Task to carry out:
In the listing below, start your output at the line with "Of ScalarE's line" and end it after the line with "Late odd tiles are what", copying every line exactly.

[Opening Data to examine section]

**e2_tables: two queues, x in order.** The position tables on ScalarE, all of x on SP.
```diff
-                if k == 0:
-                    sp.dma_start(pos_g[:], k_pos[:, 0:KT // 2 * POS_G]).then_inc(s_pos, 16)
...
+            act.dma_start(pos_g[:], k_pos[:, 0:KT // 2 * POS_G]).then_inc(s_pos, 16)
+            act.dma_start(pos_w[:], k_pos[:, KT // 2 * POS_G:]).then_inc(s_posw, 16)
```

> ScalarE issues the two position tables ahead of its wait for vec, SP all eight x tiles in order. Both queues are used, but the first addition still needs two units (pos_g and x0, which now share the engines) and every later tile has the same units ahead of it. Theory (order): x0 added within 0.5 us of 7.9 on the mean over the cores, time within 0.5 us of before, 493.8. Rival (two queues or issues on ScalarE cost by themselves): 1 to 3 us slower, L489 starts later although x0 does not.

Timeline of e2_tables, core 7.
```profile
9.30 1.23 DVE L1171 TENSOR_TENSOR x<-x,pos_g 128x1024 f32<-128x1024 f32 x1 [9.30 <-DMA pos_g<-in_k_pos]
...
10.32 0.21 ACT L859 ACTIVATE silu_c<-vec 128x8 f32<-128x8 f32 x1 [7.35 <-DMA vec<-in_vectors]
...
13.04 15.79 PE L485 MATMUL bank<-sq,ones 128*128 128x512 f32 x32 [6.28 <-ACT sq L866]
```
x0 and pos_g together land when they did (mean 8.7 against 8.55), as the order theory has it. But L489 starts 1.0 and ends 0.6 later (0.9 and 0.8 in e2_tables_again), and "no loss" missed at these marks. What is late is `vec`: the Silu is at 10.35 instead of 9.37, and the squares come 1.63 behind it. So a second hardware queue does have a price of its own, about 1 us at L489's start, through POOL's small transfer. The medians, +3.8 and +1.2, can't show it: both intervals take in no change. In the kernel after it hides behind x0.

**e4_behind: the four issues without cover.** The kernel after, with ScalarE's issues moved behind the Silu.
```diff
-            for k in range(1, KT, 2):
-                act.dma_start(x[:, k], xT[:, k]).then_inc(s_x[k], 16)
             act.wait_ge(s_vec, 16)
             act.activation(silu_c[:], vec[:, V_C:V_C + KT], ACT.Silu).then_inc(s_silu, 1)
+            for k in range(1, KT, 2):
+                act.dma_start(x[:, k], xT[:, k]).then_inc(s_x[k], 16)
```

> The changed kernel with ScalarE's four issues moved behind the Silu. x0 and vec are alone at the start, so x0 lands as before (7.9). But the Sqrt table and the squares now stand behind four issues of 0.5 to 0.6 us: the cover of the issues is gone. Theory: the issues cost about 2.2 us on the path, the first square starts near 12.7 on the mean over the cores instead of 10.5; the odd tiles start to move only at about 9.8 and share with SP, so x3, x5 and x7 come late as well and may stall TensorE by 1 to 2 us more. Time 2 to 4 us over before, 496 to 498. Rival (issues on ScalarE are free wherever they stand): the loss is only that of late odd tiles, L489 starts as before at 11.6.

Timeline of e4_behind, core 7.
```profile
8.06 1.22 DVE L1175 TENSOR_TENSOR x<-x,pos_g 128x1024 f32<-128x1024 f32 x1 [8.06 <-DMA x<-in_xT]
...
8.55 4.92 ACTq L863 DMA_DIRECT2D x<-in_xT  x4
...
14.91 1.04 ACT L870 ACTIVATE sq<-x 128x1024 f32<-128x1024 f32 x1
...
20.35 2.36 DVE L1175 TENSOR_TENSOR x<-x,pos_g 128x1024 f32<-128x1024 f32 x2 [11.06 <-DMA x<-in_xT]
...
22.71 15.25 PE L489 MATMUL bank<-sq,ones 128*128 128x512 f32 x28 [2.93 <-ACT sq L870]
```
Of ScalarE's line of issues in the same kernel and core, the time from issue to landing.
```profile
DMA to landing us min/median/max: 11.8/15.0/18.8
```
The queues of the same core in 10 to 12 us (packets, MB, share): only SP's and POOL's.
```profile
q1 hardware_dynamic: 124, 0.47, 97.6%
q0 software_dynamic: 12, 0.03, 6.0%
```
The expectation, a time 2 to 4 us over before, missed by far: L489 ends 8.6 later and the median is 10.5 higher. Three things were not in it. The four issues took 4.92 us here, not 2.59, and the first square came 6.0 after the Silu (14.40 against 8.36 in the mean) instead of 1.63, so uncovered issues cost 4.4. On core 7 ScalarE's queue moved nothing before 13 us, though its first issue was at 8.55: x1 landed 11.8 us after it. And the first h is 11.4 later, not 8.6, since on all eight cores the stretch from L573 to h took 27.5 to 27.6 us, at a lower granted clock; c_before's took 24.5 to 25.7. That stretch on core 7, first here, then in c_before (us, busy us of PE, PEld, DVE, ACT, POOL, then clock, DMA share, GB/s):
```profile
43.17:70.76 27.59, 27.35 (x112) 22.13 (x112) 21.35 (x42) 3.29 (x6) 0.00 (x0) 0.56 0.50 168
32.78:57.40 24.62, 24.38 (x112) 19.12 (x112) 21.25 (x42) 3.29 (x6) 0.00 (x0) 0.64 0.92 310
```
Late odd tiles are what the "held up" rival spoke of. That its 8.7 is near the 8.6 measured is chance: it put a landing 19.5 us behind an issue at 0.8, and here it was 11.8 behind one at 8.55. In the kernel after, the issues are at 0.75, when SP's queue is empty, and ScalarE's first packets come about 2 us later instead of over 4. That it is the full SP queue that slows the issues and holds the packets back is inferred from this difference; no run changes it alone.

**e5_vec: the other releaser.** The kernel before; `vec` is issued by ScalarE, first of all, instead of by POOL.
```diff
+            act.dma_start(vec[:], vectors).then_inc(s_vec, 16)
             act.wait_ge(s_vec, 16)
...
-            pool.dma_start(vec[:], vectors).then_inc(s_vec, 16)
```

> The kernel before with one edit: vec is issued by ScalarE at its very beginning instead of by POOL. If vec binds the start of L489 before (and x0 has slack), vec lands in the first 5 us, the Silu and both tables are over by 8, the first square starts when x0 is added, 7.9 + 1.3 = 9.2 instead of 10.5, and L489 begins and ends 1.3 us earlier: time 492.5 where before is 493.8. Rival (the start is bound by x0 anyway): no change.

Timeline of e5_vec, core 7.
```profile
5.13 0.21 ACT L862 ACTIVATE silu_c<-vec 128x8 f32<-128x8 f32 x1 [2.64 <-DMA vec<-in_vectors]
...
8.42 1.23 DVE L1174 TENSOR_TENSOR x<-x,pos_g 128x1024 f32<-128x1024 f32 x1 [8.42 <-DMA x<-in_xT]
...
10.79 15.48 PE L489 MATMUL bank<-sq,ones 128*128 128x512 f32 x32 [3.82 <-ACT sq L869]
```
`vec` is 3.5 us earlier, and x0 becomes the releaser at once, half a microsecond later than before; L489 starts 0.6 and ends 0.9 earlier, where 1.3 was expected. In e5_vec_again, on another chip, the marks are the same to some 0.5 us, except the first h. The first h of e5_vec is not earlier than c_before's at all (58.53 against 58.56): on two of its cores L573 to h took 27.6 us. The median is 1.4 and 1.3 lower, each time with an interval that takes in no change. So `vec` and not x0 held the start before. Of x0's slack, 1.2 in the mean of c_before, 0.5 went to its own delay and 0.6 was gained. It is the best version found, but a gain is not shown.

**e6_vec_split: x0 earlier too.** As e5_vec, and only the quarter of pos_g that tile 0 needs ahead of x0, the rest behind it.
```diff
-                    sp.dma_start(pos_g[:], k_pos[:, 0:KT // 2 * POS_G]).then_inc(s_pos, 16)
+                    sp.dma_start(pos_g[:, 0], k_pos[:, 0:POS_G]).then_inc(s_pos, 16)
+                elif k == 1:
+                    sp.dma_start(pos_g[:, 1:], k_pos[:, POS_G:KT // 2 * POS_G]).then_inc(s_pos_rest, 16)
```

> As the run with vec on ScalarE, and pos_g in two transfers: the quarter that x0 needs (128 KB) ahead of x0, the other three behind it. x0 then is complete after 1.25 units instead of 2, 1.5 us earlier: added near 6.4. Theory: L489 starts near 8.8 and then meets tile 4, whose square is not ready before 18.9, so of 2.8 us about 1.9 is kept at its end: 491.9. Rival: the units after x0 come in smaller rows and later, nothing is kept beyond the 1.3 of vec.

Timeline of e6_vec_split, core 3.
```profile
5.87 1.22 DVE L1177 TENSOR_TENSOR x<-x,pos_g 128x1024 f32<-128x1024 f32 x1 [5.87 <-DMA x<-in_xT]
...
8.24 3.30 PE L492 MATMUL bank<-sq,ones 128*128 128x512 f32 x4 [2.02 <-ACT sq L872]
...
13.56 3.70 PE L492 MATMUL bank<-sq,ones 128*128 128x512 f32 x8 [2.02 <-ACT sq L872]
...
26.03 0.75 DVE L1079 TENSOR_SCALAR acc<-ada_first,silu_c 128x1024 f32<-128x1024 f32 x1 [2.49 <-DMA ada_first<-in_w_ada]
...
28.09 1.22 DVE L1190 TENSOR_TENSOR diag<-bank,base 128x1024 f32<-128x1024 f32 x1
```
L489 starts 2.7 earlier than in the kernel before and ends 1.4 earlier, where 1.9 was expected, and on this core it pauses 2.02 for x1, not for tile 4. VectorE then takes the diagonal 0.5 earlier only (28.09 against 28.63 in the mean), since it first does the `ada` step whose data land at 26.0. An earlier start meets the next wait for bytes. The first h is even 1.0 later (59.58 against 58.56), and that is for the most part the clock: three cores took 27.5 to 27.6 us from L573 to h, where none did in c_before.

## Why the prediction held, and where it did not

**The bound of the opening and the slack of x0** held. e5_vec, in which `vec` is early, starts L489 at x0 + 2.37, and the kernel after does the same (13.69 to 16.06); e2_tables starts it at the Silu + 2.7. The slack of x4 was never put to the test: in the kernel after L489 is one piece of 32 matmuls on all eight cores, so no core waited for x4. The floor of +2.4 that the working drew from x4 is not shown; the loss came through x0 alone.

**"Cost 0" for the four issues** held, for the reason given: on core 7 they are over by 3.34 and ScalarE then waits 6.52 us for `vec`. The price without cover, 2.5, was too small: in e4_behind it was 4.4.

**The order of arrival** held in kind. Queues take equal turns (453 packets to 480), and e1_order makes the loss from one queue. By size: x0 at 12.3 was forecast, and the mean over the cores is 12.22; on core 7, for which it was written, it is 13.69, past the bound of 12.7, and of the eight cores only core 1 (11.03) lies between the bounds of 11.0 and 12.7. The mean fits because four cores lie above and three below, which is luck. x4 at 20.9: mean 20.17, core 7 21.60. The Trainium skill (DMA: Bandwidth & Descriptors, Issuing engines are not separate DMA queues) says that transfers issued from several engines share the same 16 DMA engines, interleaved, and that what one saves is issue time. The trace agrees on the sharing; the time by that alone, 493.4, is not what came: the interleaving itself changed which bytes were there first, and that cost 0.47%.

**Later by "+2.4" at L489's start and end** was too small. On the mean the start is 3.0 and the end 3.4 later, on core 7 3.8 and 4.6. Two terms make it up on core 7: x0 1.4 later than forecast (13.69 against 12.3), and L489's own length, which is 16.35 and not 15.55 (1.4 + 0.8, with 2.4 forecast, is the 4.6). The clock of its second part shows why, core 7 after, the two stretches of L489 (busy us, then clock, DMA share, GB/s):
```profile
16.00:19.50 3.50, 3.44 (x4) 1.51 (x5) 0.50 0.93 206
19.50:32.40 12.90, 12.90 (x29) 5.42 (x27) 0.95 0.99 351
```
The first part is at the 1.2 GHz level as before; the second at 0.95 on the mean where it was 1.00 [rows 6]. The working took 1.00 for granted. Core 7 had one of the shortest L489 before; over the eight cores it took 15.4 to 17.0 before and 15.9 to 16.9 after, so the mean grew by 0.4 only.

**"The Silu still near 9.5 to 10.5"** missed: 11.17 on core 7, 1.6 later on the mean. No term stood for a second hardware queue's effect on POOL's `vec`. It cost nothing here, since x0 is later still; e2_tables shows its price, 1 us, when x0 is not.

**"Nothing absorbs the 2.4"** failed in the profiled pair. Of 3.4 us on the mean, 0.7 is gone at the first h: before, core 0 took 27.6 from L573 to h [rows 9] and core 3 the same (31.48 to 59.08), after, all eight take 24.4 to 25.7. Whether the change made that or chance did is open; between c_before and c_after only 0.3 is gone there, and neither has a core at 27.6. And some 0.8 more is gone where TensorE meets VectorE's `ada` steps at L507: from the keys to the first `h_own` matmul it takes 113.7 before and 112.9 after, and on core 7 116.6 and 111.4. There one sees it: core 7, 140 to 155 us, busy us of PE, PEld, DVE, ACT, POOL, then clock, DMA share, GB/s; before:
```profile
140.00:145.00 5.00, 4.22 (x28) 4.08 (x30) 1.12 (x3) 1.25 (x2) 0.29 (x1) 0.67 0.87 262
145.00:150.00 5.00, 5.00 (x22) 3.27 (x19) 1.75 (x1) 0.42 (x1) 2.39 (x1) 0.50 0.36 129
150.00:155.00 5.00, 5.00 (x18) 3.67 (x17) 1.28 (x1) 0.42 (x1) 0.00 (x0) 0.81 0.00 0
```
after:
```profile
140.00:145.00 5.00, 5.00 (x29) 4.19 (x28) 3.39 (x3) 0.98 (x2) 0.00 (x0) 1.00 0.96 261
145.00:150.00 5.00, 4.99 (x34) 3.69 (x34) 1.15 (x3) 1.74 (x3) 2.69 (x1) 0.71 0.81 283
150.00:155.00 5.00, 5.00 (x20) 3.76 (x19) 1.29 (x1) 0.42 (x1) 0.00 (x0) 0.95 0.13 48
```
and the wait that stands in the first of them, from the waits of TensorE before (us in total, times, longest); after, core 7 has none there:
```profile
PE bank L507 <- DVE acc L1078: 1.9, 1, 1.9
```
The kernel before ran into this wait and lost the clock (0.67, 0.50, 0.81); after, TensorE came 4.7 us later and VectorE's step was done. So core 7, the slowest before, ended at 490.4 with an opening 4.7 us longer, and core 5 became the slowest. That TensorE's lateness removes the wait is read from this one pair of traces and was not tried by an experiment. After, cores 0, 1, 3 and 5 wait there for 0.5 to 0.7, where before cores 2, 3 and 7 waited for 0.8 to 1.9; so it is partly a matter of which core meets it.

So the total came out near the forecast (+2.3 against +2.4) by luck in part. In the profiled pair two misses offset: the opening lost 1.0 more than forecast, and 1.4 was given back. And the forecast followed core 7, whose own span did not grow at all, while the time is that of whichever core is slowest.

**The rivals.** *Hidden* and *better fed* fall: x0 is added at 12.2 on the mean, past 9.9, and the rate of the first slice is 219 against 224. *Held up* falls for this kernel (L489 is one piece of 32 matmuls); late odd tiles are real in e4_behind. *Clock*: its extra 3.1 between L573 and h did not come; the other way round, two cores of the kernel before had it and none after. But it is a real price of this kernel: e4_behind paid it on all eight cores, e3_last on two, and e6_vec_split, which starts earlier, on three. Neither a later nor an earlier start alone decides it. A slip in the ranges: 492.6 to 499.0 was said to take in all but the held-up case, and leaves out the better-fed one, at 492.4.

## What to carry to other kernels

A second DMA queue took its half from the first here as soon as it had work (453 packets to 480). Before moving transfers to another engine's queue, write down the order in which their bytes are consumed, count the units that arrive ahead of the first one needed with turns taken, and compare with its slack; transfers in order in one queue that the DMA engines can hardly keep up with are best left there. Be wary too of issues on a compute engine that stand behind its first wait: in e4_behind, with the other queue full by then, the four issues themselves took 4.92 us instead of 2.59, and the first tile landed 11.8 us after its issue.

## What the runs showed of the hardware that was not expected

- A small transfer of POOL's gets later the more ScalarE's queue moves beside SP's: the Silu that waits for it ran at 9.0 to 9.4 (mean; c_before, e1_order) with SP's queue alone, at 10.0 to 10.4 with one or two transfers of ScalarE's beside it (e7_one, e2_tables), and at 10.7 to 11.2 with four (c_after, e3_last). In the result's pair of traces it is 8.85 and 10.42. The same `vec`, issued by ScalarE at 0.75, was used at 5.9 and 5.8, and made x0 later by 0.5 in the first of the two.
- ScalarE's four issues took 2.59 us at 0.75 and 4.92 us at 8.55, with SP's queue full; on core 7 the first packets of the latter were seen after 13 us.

[Closing Data to examine section]

Answer to this task:
Of ScalarE's line of issues in the same kernel and core, the time from issue to landing.
```profile
DMA to landing us min/median/max: 11.8/15.0/18.8
```
The queues of the same core in 10 to 12 us (packets, MB, share): only SP's and POOL's.
```profile
q1 hardware_dynamic: 124, 0.47, 97.6%
q0 software_dynamic: 12, 0.03, 6.0%
```
The expectation, a time 2 to 4 us over before, missed by far: L489 ends 8.6 later and the median is 10.5 higher. Three things were not in it. The four issues took 4.92 us here, not 2.59, and the first square came 6.0 after the Silu (14.40 against 8.36 in the mean) instead of 1.63, so uncovered issues cost 4.4. On core 7 ScalarE's queue moved nothing before 13 us, though its first issue was at 8.55: x1 landed 11.8 us after it. And the first h is 11.4 later, not 8.6, since on all eight cores the stretch from L573 to h took 27.5 to 27.6 us, at a lower granted clock; c_before's took 24.5 to 25.7. That stretch on core 7, first here, then in c_before (us, busy us of PE, PEld, DVE, ACT, POOL, then clock, DMA share, GB/s):
```profile
43.17:70.76 27.59, 27.35 (x112) 22.13 (x112) 21.35 (x42) 3.29 (x6) 0.00 (x0) 0.56 0.50 168
32.78:57.40 24.62, 24.38 (x112) 19.12 (x112) 21.25 (x42) 3.29 (x6) 0.00 (x0) 0.64 0.92 310
```
Late odd tiles are what the "held up" rival spoke of. That its 8.7 is near the 8.6 measured is chance: it put a landing 19.5 us behind an issue at 0.8, and here it was 11.8 behind one at 8.55. In the kernel after, the issues are at 0.75, when SP's queue is empty, and ScalarE's first packets come about 2 us later instead of over 4. That it is the full SP queue that slows the issues and holds the packets back is inferred from this difference; no run changes it alone.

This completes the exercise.